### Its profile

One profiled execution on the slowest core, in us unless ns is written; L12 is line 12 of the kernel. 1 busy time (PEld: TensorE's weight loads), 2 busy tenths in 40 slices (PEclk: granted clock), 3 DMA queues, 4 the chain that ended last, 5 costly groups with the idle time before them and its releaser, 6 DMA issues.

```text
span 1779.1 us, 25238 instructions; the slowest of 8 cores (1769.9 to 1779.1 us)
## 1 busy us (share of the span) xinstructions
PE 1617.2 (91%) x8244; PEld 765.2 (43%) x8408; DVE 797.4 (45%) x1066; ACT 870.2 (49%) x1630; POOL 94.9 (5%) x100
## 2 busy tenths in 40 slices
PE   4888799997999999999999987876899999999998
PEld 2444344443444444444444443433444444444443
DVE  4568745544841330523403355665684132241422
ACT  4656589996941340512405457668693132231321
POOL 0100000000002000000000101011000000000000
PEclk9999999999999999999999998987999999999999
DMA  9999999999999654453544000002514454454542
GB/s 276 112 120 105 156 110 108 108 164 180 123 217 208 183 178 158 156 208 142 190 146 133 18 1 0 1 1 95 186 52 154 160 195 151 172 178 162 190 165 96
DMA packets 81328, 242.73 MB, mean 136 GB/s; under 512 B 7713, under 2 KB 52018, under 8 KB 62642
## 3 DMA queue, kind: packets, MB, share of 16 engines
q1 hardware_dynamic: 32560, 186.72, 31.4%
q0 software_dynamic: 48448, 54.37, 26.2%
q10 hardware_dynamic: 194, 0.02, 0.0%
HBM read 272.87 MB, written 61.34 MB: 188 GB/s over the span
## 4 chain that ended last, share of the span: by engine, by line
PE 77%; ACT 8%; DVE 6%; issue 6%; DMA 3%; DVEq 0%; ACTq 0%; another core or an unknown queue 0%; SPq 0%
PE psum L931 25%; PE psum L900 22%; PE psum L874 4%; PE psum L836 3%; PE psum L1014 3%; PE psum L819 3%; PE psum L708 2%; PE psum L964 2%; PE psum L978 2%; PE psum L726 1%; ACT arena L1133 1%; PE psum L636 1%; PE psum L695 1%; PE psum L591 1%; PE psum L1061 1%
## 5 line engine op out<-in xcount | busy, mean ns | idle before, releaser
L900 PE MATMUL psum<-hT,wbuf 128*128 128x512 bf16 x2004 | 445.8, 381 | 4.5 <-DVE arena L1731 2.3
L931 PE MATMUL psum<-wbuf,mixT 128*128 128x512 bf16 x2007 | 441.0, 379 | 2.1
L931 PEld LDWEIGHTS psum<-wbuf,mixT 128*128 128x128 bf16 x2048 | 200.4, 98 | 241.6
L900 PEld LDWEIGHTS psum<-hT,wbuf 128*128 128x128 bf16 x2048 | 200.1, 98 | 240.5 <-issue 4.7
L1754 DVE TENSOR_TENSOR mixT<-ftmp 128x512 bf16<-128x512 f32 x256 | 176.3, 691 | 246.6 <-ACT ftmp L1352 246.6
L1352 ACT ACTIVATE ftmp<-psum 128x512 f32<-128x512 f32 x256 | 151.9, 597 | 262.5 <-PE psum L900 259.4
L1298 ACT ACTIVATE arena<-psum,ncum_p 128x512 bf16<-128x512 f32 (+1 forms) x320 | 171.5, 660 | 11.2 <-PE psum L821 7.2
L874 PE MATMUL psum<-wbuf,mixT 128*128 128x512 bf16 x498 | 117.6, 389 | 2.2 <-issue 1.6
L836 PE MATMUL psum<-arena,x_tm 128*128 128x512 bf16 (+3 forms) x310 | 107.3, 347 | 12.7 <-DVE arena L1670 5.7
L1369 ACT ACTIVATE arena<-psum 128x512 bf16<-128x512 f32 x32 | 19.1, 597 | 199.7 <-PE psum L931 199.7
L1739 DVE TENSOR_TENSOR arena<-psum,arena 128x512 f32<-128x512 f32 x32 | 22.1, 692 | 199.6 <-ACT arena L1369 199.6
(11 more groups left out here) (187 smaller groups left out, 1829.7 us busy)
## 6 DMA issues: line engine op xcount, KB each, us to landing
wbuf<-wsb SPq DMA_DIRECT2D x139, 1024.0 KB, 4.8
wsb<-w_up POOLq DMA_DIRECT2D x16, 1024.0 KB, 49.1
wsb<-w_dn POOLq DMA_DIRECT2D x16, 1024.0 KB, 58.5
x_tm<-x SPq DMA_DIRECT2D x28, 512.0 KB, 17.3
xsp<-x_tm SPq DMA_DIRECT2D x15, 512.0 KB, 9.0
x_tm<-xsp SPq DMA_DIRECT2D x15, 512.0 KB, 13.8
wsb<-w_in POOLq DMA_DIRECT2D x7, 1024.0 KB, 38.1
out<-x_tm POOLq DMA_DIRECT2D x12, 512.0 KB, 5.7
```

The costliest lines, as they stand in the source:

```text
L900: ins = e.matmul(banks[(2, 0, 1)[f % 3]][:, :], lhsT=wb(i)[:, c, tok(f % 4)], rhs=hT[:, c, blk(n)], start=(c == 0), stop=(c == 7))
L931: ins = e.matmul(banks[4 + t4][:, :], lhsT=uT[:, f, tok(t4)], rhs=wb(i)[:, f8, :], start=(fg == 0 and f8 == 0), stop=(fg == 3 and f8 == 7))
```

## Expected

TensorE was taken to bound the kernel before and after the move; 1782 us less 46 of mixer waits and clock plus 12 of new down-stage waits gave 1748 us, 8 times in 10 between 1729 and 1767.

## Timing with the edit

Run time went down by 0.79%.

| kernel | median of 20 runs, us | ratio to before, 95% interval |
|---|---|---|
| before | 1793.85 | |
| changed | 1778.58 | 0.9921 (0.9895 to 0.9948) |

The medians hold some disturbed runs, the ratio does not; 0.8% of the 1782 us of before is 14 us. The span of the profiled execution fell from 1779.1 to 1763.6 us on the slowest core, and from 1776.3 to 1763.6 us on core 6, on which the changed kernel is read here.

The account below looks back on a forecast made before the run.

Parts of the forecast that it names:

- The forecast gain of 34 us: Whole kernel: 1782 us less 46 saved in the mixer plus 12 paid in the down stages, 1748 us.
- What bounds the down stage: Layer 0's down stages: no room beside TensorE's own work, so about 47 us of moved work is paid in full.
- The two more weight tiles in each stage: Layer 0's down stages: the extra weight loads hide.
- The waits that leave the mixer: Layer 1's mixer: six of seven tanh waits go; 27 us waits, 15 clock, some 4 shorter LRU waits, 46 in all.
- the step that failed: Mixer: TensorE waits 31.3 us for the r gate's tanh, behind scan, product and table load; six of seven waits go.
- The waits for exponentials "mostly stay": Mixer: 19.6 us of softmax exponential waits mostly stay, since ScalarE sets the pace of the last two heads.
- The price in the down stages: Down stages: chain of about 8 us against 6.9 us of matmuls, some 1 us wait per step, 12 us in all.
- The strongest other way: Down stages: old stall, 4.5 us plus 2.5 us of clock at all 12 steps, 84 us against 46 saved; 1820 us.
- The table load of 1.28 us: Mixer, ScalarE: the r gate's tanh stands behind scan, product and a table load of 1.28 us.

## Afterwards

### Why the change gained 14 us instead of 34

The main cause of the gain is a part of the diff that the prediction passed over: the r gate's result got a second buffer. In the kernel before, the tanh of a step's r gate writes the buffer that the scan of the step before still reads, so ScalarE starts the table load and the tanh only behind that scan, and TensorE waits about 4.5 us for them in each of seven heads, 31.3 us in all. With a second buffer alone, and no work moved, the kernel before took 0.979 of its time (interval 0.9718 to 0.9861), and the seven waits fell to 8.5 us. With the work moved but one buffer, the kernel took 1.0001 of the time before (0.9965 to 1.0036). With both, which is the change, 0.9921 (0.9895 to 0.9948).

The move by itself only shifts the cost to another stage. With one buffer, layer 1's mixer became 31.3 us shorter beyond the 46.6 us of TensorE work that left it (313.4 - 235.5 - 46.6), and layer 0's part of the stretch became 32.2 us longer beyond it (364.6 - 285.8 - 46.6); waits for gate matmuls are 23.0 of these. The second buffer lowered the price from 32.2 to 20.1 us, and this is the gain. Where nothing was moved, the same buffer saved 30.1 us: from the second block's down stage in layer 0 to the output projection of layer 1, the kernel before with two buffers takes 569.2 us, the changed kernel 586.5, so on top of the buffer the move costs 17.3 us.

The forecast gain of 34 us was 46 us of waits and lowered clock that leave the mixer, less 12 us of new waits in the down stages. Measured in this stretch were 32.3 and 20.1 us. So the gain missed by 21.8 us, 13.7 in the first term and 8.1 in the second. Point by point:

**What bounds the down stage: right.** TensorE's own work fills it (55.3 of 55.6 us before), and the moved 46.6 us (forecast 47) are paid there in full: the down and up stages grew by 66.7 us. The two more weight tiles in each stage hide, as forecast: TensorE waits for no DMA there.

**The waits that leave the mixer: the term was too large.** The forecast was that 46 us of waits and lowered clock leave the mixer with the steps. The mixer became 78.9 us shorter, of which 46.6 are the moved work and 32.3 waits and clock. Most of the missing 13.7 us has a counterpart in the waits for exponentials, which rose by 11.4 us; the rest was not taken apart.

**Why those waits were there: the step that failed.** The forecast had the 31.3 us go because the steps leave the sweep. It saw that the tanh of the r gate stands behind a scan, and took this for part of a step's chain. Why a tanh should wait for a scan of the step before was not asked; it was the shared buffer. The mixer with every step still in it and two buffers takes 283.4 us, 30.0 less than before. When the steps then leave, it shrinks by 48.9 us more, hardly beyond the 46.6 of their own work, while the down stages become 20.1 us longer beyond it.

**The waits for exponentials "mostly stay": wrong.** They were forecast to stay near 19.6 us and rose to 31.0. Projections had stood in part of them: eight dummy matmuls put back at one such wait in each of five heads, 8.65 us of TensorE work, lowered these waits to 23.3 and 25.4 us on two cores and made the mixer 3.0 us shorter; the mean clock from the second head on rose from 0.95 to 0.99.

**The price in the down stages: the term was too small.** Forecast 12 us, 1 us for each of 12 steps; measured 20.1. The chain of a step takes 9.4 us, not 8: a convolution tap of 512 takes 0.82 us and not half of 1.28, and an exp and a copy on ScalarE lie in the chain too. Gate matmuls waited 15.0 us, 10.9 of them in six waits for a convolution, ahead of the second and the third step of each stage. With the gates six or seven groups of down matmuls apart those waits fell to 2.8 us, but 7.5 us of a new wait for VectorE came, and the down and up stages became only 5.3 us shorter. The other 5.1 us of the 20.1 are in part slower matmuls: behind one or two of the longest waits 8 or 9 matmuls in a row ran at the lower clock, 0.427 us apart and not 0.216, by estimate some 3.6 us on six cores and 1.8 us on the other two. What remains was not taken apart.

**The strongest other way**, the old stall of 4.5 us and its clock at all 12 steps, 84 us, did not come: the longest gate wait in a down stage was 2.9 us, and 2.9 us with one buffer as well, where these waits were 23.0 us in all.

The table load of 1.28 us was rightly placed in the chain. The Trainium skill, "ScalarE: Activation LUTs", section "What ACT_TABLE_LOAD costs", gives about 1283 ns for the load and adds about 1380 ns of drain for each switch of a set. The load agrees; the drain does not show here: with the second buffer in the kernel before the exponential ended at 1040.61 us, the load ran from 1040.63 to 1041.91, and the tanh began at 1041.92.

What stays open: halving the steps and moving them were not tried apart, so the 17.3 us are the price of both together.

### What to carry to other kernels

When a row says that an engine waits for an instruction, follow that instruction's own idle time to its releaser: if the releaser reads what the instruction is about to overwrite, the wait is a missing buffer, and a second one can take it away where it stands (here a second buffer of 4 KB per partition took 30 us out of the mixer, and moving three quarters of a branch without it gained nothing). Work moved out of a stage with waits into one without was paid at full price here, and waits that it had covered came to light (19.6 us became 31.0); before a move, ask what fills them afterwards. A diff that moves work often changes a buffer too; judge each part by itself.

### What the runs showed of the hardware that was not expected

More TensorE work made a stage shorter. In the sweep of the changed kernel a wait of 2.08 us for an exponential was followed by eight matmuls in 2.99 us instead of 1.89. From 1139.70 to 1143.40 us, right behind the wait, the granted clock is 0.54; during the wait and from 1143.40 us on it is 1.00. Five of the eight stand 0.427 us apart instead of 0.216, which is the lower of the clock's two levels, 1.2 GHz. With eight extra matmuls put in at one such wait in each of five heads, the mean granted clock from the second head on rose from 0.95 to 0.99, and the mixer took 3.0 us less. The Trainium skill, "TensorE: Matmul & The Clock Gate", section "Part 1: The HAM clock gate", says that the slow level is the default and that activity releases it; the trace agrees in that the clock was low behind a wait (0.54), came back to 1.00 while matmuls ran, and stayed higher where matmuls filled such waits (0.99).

•••••

Your answer should be a single number: the count of lines above that contain the word "loads".

2